*Assignment*: Among the lines below, some may contain the string "later". Say how many do, and give nothing besides the number.

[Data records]
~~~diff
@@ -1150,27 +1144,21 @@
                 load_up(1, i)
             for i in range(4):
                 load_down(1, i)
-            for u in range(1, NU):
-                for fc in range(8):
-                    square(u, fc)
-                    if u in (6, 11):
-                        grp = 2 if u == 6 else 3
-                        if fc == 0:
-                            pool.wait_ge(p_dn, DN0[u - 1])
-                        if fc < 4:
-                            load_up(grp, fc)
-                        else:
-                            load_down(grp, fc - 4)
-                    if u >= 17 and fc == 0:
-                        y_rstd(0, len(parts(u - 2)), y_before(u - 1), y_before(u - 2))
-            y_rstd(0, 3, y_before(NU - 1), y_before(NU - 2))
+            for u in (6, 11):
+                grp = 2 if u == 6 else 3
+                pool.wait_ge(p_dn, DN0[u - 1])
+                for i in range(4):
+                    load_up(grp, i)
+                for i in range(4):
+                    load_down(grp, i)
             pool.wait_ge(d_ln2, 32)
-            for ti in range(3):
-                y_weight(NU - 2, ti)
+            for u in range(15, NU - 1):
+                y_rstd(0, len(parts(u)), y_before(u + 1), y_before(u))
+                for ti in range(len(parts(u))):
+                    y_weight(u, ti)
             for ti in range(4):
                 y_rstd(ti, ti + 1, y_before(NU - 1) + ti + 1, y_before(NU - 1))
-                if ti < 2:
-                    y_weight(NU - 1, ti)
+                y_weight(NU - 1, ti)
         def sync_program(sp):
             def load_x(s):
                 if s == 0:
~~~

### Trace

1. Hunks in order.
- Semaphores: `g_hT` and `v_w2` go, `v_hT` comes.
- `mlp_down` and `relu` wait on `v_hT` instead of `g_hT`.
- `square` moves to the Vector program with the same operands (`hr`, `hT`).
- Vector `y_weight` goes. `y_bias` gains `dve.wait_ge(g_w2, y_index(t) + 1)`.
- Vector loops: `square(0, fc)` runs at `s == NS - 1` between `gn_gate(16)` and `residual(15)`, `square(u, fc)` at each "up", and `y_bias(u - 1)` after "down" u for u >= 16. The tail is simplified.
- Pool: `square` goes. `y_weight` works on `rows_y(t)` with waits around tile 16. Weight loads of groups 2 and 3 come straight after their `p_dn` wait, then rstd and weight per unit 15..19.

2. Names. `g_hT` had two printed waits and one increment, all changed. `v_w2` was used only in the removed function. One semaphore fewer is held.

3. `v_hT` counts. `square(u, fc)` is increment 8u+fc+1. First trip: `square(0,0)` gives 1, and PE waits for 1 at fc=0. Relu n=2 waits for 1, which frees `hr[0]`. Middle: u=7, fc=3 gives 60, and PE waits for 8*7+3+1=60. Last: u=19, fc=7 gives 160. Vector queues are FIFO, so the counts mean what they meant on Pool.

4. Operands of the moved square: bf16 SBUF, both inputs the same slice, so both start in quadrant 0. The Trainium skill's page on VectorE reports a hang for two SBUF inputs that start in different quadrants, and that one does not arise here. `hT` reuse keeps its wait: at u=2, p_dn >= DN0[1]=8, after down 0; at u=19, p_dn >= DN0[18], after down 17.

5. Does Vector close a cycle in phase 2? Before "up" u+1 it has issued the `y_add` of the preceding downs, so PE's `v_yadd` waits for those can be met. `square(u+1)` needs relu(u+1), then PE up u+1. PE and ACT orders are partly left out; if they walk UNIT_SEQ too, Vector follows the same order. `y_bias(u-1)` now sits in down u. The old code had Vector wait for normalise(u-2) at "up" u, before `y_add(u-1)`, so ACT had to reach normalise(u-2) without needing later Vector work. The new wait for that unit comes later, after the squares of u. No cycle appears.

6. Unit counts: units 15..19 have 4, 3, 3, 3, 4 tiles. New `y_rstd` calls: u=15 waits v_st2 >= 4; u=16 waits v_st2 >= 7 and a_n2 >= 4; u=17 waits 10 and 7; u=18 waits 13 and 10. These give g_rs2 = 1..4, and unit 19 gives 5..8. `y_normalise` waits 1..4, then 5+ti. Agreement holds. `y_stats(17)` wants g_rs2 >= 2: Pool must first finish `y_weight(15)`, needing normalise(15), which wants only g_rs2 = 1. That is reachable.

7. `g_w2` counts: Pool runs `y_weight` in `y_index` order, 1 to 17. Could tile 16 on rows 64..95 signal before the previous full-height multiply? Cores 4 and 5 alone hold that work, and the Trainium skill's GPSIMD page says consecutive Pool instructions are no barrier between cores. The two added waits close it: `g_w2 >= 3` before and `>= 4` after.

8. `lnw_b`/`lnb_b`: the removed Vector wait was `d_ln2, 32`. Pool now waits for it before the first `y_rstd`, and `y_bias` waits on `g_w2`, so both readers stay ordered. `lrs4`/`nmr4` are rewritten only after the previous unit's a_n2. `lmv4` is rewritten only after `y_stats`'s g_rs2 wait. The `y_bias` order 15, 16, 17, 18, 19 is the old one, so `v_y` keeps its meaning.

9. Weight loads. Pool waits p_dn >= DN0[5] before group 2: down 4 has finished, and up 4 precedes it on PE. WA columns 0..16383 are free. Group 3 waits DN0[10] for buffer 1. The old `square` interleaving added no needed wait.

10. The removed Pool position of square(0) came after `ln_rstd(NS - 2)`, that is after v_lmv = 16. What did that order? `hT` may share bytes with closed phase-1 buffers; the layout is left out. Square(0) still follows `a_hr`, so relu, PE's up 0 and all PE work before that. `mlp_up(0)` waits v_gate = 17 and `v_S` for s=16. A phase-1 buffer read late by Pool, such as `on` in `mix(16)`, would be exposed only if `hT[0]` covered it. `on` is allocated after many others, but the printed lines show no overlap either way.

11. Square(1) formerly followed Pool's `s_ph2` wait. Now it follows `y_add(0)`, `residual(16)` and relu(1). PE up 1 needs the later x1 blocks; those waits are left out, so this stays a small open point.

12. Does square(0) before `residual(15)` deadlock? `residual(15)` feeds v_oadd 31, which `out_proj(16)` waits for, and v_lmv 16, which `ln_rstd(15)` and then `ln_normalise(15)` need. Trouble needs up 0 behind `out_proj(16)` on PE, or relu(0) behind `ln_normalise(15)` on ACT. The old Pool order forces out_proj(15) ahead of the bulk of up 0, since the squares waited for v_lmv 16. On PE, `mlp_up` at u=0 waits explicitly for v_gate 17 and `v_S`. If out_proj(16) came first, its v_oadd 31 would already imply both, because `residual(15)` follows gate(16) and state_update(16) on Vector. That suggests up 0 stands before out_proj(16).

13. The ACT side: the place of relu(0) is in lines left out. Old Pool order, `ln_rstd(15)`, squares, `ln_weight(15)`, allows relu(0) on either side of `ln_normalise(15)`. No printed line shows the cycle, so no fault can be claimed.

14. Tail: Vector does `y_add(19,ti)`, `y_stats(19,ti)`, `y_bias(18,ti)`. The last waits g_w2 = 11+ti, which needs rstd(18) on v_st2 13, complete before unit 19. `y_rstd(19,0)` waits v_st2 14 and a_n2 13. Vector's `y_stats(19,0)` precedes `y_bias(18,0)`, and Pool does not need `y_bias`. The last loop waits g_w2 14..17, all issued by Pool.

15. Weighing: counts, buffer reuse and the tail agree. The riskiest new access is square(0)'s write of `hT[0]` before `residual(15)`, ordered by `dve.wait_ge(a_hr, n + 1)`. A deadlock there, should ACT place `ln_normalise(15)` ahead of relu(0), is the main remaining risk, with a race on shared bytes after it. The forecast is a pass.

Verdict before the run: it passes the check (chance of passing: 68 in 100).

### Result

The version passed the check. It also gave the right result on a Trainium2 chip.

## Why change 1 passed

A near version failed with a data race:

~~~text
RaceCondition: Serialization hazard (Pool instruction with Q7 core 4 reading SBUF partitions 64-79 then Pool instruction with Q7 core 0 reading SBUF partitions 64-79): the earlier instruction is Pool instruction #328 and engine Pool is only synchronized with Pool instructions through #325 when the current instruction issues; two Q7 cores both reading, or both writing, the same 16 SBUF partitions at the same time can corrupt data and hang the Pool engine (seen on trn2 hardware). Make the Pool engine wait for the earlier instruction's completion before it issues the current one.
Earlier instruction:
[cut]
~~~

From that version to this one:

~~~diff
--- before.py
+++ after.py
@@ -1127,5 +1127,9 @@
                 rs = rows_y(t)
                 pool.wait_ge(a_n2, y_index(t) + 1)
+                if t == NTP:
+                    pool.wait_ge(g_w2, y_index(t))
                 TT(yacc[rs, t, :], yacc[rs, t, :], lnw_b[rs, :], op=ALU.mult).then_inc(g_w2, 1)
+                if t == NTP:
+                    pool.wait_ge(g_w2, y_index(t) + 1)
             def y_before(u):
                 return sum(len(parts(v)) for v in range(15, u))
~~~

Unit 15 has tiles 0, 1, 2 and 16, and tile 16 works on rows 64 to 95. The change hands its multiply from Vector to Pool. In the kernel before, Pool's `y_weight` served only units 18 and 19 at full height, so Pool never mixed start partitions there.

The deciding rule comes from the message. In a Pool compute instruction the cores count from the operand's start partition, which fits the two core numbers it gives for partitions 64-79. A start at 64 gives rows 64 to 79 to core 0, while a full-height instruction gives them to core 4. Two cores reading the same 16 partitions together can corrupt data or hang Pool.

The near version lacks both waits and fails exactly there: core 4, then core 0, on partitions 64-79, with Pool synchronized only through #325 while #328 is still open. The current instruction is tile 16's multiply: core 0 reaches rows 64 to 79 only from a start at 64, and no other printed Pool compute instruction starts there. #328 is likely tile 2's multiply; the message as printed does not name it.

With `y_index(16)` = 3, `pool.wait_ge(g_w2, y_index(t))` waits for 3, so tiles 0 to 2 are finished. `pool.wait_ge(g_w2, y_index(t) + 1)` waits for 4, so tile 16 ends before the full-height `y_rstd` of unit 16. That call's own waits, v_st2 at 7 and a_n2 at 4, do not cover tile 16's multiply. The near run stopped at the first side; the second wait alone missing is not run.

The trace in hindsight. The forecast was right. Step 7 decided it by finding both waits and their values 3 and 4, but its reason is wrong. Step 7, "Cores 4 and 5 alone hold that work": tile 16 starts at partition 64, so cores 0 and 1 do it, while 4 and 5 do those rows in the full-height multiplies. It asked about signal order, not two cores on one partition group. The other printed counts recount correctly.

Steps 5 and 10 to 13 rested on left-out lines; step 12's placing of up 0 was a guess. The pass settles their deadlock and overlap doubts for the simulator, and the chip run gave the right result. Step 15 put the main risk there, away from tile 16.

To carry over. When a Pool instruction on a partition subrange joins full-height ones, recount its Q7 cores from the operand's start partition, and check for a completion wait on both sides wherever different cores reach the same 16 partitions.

*Answer for this exercise*: 2